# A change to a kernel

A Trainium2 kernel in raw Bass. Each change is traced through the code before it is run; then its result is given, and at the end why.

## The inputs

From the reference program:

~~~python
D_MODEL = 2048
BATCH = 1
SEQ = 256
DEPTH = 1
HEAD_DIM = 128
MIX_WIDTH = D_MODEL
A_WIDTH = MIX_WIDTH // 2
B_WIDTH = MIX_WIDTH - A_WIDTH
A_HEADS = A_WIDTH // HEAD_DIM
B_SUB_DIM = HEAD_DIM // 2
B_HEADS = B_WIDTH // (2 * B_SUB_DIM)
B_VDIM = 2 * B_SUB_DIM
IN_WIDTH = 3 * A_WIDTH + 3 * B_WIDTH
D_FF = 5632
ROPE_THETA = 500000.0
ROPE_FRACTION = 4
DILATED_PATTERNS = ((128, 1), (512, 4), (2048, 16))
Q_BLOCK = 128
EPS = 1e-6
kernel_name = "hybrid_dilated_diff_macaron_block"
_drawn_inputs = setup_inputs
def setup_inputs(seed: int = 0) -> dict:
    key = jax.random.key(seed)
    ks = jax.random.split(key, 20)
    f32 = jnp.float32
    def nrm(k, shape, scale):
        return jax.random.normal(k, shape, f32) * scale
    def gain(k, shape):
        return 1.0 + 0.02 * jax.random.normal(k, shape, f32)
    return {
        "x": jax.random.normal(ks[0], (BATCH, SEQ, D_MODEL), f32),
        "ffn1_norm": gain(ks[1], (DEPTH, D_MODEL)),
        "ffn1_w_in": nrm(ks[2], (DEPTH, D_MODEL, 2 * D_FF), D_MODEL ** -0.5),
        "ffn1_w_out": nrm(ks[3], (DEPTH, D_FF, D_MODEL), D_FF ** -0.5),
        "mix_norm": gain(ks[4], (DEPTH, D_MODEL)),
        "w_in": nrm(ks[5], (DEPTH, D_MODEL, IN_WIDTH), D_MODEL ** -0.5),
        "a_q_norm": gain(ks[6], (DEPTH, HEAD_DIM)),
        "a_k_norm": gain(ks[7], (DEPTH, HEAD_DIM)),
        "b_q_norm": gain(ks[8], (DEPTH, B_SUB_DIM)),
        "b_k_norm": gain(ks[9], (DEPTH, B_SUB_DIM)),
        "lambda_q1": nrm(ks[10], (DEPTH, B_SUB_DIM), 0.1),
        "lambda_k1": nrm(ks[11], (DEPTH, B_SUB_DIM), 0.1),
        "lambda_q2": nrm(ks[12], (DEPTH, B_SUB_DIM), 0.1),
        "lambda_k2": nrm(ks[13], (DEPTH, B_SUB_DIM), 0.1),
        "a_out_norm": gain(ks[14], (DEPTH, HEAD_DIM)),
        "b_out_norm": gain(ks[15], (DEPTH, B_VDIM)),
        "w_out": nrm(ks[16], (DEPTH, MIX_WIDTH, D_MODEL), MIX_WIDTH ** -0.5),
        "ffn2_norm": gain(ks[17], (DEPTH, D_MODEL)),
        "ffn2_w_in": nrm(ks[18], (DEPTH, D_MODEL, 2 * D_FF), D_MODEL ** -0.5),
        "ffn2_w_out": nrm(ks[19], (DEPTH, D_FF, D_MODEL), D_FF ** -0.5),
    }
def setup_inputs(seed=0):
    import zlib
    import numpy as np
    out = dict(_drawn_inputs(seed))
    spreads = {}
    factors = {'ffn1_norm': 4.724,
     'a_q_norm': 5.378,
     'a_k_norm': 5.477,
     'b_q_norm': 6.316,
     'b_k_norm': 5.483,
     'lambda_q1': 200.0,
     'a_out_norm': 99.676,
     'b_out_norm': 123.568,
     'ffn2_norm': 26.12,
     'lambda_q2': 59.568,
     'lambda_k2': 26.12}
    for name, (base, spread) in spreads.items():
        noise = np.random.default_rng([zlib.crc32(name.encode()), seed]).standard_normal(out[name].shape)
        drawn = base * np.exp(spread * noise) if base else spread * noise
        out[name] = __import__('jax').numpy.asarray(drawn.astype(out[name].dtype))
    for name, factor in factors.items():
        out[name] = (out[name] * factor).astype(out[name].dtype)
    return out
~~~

* * * * *

### WHAT YOU ARE ASKED TO DO:
Using the data above, return every line that contains the string "shape".

### SOLUTION TO THE EXERCISE:
    def nrm(k, shape, scale):
        return jax.random.normal(k, shape, f32) * scale
    def gain(k, shape):
        return 1.0 + 0.02 * jax.random.normal(k, shape, f32)
        noise = np.random.default_rng([zlib.crc32(name.encode()), seed]).standard_normal(out[name].shape)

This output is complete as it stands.